:: Work required ::
Return the data below exactly, but only from the line containing "- ACT makes" through the line containing "5. Bytes of", with both of those lines included.
---
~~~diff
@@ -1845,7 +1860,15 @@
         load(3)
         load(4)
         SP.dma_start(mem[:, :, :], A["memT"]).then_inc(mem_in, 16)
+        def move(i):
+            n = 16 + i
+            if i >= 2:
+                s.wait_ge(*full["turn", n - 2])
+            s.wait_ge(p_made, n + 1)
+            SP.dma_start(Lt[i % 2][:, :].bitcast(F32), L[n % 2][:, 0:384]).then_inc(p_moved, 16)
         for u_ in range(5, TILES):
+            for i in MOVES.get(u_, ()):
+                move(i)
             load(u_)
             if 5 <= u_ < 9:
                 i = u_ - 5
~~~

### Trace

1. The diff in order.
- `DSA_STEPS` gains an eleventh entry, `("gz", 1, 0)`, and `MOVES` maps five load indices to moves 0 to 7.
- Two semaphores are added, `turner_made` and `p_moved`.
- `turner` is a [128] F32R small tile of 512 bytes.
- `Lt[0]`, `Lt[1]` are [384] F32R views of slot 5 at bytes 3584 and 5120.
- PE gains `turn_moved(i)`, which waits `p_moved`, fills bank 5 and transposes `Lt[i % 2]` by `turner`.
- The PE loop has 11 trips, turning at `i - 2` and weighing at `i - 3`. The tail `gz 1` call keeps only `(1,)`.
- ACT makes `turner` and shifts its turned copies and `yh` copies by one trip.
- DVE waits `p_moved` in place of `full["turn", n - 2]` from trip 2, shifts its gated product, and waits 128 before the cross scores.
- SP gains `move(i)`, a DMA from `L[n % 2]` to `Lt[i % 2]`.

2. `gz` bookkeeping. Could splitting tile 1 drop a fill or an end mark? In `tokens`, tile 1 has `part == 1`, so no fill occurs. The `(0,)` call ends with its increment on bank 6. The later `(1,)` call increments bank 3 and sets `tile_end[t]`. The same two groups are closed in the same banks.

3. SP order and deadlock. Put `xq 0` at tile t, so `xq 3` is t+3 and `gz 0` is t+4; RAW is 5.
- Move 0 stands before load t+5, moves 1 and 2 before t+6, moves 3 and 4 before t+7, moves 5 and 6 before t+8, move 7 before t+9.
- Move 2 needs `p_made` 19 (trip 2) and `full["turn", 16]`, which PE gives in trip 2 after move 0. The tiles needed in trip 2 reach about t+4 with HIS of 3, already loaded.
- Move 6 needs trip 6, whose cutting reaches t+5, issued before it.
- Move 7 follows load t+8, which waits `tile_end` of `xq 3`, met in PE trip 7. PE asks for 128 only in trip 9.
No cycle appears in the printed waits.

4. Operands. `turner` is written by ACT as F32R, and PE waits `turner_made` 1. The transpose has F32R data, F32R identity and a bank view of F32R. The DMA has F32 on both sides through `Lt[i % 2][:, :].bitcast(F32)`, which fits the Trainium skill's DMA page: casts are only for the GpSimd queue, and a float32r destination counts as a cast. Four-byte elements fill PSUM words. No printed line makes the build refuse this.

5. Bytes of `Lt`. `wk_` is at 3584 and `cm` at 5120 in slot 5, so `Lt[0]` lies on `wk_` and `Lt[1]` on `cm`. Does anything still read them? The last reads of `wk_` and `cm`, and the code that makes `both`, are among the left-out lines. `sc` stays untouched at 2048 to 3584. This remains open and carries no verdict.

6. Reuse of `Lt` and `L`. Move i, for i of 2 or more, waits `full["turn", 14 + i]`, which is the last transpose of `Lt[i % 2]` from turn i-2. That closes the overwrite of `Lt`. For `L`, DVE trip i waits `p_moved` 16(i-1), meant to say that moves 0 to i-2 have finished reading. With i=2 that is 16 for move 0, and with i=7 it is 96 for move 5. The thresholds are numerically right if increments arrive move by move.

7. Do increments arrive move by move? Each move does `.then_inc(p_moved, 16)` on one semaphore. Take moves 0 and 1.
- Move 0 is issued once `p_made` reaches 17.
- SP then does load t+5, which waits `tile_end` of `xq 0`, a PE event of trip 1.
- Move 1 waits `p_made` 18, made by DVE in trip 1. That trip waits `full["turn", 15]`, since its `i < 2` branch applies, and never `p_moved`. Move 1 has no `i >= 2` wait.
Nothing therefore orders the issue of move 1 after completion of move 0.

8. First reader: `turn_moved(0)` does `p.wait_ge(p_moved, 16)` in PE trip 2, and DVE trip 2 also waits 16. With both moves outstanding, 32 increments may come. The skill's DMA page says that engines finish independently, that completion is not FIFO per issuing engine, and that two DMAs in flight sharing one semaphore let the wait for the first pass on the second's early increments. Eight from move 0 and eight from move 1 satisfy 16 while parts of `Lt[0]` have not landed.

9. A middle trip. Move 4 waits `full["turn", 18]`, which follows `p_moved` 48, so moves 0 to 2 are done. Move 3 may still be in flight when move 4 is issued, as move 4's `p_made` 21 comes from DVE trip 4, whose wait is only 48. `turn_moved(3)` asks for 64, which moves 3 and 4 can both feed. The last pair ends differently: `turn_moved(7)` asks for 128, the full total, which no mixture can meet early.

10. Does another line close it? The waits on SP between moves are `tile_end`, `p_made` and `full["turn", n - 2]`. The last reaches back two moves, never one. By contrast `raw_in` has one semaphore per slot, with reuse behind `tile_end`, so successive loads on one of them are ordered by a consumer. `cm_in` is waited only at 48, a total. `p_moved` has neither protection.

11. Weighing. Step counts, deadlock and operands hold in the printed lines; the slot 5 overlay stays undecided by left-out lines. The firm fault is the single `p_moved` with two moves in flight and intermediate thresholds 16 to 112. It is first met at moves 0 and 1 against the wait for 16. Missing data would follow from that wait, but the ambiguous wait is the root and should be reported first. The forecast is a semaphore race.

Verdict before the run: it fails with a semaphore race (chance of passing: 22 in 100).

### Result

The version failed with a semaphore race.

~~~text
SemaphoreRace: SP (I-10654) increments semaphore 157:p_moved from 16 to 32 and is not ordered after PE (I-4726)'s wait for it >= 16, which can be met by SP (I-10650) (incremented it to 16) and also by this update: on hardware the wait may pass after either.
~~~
---
:: Completed exercise ::
- ACT makes `turner` and shifts its turned copies and `yh` copies by one trip.
- DVE waits `p_moved` in place of `full["turn", n - 2]` from trip 2, shifts its gated product, and waits 128 before the cross scores.
- SP gains `move(i)`, a DMA from `L[n % 2]` to `Lt[i % 2]`.

2. `gz` bookkeeping. Could splitting tile 1 drop a fill or an end mark? In `tokens`, tile 1 has `part == 1`, so no fill occurs. The `(0,)` call ends with its increment on bank 6. The later `(1,)` call increments bank 3 and sets `tile_end[t]`. The same two groups are closed in the same banks.

3. SP order and deadlock. Put `xq 0` at tile t, so `xq 3` is t+3 and `gz 0` is t+4; RAW is 5.
- Move 0 stands before load t+5, moves 1 and 2 before t+6, moves 3 and 4 before t+7, moves 5 and 6 before t+8, move 7 before t+9.
- Move 2 needs `p_made` 19 (trip 2) and `full["turn", 16]`, which PE gives in trip 2 after move 0. The tiles needed in trip 2 reach about t+4 with HIS of 3, already loaded.
- Move 6 needs trip 6, whose cutting reaches t+5, issued before it.
- Move 7 follows load t+8, which waits `tile_end` of `xq 3`, met in PE trip 7. PE asks for 128 only in trip 9.
No cycle appears in the printed waits.

4. Operands. `turner` is written by ACT as F32R, and PE waits `turner_made` 1. The transpose has F32R data, F32R identity and a bank view of F32R. The DMA has F32 on both sides through `Lt[i % 2][:, :].bitcast(F32)`, which fits the Trainium skill's DMA page: casts are only for the GpSimd queue, and a float32r destination counts as a cast. Four-byte elements fill PSUM words. No printed line makes the build refuse this.

5. Bytes of `Lt`. `wk_` is at 3584 and `cm` at 5120 in slot 5, so `Lt[0]` lies on `wk_` and `Lt[1]` on `cm`. Does anything still read them? The last reads of `wk_` and `cm`, and the code that makes `both`, are among the left-out lines. `sc` stays untouched at 2048 to 3584. This remains open and carries no verdict.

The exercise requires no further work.